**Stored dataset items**
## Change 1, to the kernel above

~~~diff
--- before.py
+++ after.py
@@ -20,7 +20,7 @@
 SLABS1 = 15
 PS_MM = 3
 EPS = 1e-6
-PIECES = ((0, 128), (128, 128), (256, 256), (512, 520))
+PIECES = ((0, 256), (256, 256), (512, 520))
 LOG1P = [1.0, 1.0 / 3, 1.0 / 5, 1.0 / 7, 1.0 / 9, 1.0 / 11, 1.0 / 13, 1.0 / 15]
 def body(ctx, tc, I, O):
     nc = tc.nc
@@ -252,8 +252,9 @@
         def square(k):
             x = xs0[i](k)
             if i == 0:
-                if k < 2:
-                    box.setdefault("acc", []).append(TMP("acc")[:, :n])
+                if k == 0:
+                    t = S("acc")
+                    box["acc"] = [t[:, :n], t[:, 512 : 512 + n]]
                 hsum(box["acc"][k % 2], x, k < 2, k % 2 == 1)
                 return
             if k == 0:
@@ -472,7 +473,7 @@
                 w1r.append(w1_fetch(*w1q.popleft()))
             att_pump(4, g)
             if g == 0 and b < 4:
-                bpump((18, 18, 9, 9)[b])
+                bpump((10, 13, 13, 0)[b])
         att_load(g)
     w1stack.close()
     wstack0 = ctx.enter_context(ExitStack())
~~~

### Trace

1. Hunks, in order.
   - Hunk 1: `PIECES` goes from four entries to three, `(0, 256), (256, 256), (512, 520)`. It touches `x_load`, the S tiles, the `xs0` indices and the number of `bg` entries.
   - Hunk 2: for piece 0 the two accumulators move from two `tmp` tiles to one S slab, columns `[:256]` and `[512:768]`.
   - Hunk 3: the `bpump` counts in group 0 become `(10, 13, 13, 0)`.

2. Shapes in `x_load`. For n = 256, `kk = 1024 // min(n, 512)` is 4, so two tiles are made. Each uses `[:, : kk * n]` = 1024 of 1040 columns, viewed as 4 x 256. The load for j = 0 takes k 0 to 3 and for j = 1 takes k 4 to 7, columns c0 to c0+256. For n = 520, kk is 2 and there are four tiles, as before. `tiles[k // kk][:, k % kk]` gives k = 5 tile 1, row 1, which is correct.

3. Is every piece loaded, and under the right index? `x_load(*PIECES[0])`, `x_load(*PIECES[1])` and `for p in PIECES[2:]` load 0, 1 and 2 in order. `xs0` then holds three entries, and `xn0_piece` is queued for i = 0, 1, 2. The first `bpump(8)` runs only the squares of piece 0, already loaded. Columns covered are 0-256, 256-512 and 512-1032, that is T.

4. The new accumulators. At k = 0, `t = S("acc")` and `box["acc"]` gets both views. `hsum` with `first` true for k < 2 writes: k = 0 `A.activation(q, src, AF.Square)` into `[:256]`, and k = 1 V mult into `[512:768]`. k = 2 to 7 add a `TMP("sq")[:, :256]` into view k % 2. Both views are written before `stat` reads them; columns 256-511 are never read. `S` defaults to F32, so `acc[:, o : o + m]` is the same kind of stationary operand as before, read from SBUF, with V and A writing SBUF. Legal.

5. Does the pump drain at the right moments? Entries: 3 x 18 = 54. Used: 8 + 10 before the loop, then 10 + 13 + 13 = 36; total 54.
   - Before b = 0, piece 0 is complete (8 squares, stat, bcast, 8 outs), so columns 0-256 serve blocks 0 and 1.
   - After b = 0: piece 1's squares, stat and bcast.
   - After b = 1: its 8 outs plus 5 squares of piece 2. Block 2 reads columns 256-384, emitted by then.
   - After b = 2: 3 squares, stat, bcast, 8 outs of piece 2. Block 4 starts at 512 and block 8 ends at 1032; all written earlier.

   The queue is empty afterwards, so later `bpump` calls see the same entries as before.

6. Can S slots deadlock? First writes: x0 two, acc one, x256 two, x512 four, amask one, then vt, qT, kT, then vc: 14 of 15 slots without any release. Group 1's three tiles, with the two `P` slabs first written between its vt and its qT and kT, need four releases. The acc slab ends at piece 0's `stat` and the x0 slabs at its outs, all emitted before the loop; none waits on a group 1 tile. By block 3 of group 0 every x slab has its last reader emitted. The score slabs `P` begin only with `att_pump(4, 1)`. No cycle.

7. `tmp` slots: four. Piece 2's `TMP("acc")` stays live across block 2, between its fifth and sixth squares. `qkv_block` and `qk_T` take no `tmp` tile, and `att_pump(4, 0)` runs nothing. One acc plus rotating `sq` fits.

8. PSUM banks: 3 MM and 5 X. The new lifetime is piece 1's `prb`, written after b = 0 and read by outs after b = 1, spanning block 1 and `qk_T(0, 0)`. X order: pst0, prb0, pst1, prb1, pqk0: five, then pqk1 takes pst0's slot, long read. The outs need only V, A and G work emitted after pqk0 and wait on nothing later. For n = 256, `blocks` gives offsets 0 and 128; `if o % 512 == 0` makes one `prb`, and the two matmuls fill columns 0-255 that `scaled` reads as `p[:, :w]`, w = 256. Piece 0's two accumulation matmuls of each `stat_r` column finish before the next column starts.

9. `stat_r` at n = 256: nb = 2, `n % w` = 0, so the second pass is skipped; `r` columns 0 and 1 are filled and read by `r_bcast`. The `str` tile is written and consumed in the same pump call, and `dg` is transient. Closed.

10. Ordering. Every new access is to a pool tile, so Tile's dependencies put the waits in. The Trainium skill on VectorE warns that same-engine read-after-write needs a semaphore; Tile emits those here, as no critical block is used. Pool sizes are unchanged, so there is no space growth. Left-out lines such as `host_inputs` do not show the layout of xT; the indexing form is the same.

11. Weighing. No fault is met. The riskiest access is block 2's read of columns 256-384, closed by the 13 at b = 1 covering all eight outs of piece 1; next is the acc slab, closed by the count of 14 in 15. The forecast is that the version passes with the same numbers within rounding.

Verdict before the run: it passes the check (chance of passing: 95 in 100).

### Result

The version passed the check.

**REQUIRED WORK**
Type out every record above once more, exactly.

**EXERCISE SOLUTION**
## Change 1, to the kernel above

~~~diff
--- before.py
+++ after.py
@@ -20,7 +20,7 @@
 SLABS1 = 15
 PS_MM = 3
 EPS = 1e-6
-PIECES = ((0, 128), (128, 128), (256, 256), (512, 520))
+PIECES = ((0, 256), (256, 256), (512, 520))
 LOG1P = [1.0, 1.0 / 3, 1.0 / 5, 1.0 / 7, 1.0 / 9, 1.0 / 11, 1.0 / 13, 1.0 / 15]
 def body(ctx, tc, I, O):
     nc = tc.nc
@@ -252,8 +252,9 @@
         def square(k):
             x = xs0[i](k)
             if i == 0:
-                if k < 2:
-                    box.setdefault("acc", []).append(TMP("acc")[:, :n])
+                if k == 0:
+                    t = S("acc")
+                    box["acc"] = [t[:, :n], t[:, 512 : 512 + n]]
                 hsum(box["acc"][k % 2], x, k < 2, k % 2 == 1)
                 return
             if k == 0:
@@ -472,7 +473,7 @@
                 w1r.append(w1_fetch(*w1q.popleft()))
             att_pump(4, g)
             if g == 0 and b < 4:
-                bpump((18, 18, 9, 9)[b])
+                bpump((10, 13, 13, 0)[b])
         att_load(g)
     w1stack.close()
     wstack0 = ctx.enter_context(ExitStack())
~~~

### Trace

1. Hunks, in order.
   - Hunk 1: `PIECES` goes from four entries to three, `(0, 256), (256, 256), (512, 520)`. It touches `x_load`, the S tiles, the `xs0` indices and the number of `bg` entries.
   - Hunk 2: for piece 0 the two accumulators move from two `tmp` tiles to one S slab, columns `[:256]` and `[512:768]`.
   - Hunk 3: the `bpump` counts in group 0 become `(10, 13, 13, 0)`.

2. Shapes in `x_load`. For n = 256, `kk = 1024 // min(n, 512)` is 4, so two tiles are made. Each uses `[:, : kk * n]` = 1024 of 1040 columns, viewed as 4 x 256. The load for j = 0 takes k 0 to 3 and for j = 1 takes k 4 to 7, columns c0 to c0+256. For n = 520, kk is 2 and there are four tiles, as before. `tiles[k // kk][:, k % kk]` gives k = 5 tile 1, row 1, which is correct.

3. Is every piece loaded, and under the right index? `x_load(*PIECES[0])`, `x_load(*PIECES[1])` and `for p in PIECES[2:]` load 0, 1 and 2 in order. `xs0` then holds three entries, and `xn0_piece` is queued for i = 0, 1, 2. The first `bpump(8)` runs only the squares of piece 0, already loaded. Columns covered are 0-256, 256-512 and 512-1032, that is T.

4. The new accumulators. At k = 0, `t = S("acc")` and `box["acc"]` gets both views. `hsum` with `first` true for k < 2 writes: k = 0 `A.activation(q, src, AF.Square)` into `[:256]`, and k = 1 V mult into `[512:768]`. k = 2 to 7 add a `TMP("sq")[:, :256]` into view k % 2. Both views are written before `stat` reads them; columns 256-511 are never read. `S` defaults to F32, so `acc[:, o : o + m]` is the same kind of stationary operand as before, read from SBUF, with V and A writing SBUF. Legal.

5. Does the pump drain at the right moments? Entries: 3 x 18 = 54. Used: 8 + 10 before the loop, then 10 + 13 + 13 = 36; total 54.
   - Before b = 0, piece 0 is complete (8 squares, stat, bcast, 8 outs), so columns 0-256 serve blocks 0 and 1.
   - After b = 0: piece 1's squares, stat and bcast.
   - After b = 1: its 8 outs plus 5 squares of piece 2. Block 2 reads columns 256-384, emitted by then.
   - After b = 2: 3 squares, stat, bcast, 8 outs of piece 2. Block 4 starts at 512 and block 8 ends at 1032; all written earlier.

   The queue is empty afterwards, so later `bpump` calls see the same entries as before.

6. Can S slots deadlock? First writes: x0 two, acc one, x256 two, x512 four, amask one, then vt, qT, kT, then vc: 14 of 15 slots without any release. Group 1's three tiles, with the two `P` slabs first written between its vt and its qT and kT, need four releases. The acc slab ends at piece 0's `stat` and the x0 slabs at its outs, all emitted before the loop; none waits on a group 1 tile. By block 3 of group 0 every x slab has its last reader emitted. The score slabs `P` begin only with `att_pump(4, 1)`. No cycle.

7. `tmp` slots: four. Piece 2's `TMP("acc")` stays live across block 2, between its fifth and sixth squares. `qkv_block` and `qk_T` take no `tmp` tile, and `att_pump(4, 0)` runs nothing. One acc plus rotating `sq` fits.

8. PSUM banks: 3 MM and 5 X. The new lifetime is piece 1's `prb`, written after b = 0 and read by outs after b = 1, spanning block 1 and `qk_T(0, 0)`. X order: pst0, prb0, pst1, prb1, pqk0: five, then pqk1 takes pst0's slot, long read. The outs need only V, A and G work emitted after pqk0 and wait on nothing later. For n = 256, `blocks` gives offsets 0 and 128; `if o % 512 == 0` makes one `prb`, and the two matmuls fill columns 0-255 that `scaled` reads as `p[:, :w]`, w = 256. Piece 0's two accumulation matmuls of each `stat_r` column finish before the next column starts.

9. `stat_r` at n = 256: nb = 2, `n % w` = 0, so the second pass is skipped; `r` columns 0 and 1 are filled and read by `r_bcast`. The `str` tile is written and consumed in the same pump call, and `dg` is transient. Closed.

10. Ordering. Every new access is to a pool tile, so Tile's dependencies put the waits in. The Trainium skill on VectorE warns that same-engine read-after-write needs a semaphore; Tile emits those here, as no critical block is used. Pool sizes are unchanged, so there is no space growth. Left-out lines such as `host_inputs` do not show the layout of xT; the indexing form is the same.

11. Weighing. No fault is met. The riskiest access is block 2's read of columns 256-384, closed by the 13 at b = 1 covering all eight outs of piece 1; next is the acc slab, closed by the count of 14 in 15. The forecast is that the version passes with the same numbers within rounding.

Verdict before the run: it passes the check (chance of passing: 95 in 100).

### Result

The version passed the check.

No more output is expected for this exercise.